Directions:
Within the data that follows, set down exactly the lines from the one containing "columns of RS." through the one containing "for i == 1.", both ends included.

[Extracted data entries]
============================================================

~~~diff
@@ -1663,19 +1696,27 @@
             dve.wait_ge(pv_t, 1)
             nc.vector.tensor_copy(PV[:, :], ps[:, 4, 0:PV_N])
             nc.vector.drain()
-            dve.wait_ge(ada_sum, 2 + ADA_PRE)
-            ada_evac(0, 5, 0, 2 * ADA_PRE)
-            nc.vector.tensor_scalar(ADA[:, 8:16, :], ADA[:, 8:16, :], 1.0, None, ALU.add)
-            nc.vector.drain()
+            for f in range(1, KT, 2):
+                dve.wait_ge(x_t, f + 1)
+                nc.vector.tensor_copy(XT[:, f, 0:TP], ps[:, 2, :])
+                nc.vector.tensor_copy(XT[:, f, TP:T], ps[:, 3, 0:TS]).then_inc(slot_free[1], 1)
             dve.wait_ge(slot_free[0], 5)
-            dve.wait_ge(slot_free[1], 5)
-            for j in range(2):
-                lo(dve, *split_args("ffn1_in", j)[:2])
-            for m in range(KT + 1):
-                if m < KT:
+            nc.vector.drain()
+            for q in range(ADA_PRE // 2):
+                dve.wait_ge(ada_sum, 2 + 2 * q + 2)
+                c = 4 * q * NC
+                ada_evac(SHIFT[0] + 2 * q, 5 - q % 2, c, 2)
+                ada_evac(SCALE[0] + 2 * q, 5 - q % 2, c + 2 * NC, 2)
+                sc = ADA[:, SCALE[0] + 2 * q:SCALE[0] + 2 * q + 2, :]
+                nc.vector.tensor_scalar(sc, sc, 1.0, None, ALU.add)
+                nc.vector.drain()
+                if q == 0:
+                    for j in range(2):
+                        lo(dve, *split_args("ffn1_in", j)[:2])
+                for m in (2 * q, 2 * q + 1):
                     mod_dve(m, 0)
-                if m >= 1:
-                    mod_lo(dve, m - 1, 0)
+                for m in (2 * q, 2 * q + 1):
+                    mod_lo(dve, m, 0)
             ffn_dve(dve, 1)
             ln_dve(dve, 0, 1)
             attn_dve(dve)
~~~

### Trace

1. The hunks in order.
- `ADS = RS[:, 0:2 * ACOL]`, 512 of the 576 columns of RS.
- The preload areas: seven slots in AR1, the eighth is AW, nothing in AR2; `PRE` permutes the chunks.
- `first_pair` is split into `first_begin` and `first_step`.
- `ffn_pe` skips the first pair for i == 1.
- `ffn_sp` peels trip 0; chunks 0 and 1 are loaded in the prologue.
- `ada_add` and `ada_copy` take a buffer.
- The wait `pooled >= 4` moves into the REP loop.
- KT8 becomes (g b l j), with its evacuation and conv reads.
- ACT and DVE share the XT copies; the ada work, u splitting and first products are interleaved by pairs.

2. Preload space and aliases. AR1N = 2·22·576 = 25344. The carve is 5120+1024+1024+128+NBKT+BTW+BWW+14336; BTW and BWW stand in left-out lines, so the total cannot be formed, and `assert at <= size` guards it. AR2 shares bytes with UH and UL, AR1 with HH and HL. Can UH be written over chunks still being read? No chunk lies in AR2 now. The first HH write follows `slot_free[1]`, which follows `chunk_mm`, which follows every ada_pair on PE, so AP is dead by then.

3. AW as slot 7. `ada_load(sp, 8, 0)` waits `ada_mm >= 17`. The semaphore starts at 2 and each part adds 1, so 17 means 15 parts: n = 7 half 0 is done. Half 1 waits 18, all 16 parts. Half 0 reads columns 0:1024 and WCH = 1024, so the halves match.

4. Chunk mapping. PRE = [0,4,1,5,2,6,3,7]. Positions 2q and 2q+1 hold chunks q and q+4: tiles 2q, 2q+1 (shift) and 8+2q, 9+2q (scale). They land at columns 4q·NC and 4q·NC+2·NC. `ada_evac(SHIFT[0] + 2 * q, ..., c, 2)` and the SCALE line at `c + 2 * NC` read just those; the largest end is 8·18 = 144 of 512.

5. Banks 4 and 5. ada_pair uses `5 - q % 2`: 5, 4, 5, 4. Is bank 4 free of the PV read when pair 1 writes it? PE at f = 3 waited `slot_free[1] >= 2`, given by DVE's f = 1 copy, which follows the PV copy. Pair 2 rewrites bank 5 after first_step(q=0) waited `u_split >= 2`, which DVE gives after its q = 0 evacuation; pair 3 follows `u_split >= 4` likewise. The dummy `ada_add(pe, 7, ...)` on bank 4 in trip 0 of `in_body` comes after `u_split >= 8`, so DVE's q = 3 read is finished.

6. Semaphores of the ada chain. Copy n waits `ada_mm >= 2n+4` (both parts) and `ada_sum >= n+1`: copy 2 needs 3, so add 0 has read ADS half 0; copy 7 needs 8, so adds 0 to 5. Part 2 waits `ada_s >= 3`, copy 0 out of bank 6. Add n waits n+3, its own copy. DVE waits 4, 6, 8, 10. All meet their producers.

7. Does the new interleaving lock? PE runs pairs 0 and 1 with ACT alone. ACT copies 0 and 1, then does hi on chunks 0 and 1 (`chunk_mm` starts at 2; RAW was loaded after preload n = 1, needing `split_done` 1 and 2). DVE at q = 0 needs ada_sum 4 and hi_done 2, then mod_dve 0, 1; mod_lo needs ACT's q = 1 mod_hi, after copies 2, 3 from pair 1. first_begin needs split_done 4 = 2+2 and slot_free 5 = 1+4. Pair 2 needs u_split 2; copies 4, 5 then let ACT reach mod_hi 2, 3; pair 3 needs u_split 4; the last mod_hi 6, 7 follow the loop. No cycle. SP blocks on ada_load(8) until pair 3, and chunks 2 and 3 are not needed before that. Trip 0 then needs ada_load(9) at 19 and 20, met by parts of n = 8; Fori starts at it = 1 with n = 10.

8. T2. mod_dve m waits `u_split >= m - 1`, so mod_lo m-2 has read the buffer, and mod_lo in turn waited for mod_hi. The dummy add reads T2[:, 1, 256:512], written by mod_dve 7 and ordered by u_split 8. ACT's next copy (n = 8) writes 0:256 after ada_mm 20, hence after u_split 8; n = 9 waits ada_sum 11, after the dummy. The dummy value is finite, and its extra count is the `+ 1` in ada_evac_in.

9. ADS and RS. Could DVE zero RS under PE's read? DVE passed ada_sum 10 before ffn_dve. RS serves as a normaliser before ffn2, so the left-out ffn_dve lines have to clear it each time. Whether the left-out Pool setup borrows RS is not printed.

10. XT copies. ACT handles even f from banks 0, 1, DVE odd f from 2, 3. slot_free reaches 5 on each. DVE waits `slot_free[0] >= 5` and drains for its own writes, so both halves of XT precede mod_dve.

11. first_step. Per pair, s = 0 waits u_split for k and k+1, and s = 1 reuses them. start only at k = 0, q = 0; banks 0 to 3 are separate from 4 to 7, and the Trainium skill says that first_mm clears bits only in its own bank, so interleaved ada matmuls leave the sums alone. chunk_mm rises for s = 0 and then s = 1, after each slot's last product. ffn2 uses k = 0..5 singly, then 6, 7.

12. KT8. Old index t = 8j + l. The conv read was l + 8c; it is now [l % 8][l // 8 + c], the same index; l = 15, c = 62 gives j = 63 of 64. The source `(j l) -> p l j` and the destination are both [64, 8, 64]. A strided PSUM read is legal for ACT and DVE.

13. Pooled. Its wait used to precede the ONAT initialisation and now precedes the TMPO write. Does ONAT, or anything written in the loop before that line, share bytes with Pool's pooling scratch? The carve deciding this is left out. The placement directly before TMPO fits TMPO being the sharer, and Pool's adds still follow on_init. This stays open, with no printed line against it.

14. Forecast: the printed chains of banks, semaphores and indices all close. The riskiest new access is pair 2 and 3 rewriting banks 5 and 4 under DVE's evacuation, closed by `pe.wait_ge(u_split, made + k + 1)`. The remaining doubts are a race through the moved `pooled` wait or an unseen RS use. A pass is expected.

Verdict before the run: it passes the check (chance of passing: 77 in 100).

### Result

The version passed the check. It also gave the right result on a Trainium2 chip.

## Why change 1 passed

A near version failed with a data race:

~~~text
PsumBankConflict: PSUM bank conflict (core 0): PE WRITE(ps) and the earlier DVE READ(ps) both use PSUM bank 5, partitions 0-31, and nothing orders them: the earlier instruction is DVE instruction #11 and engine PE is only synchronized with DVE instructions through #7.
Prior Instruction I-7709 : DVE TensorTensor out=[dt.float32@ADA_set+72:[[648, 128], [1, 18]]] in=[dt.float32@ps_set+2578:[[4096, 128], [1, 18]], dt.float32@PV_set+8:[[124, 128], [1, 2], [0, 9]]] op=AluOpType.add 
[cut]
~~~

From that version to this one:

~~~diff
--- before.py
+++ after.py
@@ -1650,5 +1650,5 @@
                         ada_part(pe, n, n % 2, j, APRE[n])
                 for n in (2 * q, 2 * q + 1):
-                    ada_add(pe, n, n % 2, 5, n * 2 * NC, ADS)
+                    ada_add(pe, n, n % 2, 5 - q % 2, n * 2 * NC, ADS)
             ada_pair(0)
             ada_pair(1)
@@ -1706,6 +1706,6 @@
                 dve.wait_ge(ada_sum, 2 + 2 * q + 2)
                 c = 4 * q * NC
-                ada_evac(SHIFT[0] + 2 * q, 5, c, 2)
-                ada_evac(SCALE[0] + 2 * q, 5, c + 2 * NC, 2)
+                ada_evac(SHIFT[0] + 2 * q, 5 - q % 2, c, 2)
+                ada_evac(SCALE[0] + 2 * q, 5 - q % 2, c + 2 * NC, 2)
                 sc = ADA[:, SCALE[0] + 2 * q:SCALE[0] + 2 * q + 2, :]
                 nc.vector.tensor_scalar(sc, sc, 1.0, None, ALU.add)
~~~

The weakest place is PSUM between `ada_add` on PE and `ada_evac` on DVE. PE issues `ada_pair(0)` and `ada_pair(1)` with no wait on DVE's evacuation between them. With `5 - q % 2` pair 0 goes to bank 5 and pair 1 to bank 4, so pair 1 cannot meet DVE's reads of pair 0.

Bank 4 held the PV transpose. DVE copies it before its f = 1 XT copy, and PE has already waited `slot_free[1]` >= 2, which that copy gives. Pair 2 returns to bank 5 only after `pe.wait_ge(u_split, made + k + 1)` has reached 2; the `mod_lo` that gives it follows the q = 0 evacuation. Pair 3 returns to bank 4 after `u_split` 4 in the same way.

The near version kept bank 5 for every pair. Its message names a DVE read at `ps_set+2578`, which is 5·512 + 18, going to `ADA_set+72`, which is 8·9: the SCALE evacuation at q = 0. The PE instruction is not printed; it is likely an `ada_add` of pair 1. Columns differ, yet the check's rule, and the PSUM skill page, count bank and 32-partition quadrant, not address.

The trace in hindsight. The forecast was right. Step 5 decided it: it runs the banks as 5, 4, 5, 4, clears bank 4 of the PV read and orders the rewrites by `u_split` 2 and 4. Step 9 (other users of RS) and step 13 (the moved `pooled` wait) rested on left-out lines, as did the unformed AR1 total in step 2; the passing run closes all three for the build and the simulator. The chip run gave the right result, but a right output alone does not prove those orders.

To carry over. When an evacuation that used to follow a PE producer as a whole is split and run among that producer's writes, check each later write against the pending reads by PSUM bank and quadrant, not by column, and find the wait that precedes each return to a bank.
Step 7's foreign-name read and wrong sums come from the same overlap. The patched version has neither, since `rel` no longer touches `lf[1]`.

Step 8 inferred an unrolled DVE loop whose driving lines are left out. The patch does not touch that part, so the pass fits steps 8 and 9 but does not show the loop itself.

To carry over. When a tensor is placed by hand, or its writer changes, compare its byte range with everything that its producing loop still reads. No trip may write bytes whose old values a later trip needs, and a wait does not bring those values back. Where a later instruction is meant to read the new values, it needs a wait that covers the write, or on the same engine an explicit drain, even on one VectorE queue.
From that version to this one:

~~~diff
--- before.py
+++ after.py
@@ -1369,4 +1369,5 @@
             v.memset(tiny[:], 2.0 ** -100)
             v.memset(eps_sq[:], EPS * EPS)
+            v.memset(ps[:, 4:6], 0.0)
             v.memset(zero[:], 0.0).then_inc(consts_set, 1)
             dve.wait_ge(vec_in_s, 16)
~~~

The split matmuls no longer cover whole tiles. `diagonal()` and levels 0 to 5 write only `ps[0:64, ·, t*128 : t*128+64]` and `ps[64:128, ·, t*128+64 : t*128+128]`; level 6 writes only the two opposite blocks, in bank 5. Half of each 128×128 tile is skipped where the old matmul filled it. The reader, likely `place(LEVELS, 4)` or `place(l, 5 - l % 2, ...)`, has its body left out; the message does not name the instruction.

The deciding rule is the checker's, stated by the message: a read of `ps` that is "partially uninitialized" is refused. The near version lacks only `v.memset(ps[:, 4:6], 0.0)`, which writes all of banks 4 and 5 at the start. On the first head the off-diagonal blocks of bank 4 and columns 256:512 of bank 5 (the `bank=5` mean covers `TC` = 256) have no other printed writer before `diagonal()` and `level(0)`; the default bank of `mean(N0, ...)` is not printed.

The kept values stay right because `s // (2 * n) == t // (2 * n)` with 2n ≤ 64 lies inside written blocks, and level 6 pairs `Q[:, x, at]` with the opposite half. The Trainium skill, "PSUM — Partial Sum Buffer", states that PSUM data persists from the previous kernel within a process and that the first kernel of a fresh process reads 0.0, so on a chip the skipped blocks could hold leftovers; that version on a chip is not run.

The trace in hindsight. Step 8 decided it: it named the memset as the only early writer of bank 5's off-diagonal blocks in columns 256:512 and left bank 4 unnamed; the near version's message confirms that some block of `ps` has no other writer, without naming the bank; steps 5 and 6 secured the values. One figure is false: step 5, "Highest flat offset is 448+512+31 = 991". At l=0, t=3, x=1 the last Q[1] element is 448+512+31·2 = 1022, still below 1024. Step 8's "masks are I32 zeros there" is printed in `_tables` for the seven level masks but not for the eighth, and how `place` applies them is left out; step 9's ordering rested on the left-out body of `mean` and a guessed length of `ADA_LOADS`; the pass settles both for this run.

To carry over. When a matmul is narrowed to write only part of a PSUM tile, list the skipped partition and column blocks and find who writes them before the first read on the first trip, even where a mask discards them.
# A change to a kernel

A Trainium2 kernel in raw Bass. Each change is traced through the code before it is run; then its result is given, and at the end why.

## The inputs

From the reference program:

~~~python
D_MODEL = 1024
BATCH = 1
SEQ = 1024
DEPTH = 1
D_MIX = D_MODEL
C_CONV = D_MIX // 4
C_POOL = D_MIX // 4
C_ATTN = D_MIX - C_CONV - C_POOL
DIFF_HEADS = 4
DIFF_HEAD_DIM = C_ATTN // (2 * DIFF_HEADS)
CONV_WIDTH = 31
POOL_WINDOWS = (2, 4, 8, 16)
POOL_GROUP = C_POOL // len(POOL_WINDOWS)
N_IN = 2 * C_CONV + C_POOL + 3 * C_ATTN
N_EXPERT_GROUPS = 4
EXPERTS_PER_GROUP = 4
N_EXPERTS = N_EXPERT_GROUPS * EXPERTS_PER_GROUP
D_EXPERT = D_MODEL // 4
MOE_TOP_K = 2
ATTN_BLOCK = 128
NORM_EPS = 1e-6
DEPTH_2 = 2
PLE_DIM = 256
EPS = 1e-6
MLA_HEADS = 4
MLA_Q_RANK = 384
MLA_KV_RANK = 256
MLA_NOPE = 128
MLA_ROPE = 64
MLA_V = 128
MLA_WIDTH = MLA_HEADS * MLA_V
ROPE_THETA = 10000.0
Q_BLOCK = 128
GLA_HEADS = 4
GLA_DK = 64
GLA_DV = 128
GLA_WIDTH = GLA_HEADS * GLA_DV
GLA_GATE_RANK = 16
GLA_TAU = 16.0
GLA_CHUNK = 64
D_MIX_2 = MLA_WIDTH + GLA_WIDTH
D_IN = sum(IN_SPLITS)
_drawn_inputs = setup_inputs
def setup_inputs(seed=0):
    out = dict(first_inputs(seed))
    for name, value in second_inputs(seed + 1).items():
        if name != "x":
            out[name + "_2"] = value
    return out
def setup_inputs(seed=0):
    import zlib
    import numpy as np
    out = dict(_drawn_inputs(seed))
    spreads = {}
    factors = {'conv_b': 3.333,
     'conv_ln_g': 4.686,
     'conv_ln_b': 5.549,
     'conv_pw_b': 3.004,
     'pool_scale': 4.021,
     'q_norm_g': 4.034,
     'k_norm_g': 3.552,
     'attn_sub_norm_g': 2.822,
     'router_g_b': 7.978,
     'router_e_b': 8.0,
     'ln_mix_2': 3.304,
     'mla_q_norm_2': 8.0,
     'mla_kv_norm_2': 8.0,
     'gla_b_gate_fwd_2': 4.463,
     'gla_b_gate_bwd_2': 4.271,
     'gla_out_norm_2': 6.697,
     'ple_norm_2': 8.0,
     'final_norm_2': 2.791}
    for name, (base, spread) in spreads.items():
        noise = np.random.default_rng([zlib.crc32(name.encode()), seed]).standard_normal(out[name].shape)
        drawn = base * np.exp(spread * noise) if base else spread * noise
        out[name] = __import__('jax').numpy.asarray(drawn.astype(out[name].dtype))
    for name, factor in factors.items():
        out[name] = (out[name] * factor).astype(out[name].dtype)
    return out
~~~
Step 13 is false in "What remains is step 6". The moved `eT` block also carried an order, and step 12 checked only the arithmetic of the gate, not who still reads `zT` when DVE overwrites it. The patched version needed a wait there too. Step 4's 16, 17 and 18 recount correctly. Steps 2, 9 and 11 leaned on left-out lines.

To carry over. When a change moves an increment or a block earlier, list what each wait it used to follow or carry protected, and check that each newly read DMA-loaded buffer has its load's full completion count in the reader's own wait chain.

============================================================

Your response:
- `ADS = RS[:, 0:2 * ACOL]`, 512 of the 576 columns of RS.
- The preload areas: seven slots in AR1, the eighth is AW, nothing in AR2; `PRE` permutes the chunks.
- `first_pair` is split into `first_begin` and `first_step`.
- `ffn_pe` skips the first pair for i == 1.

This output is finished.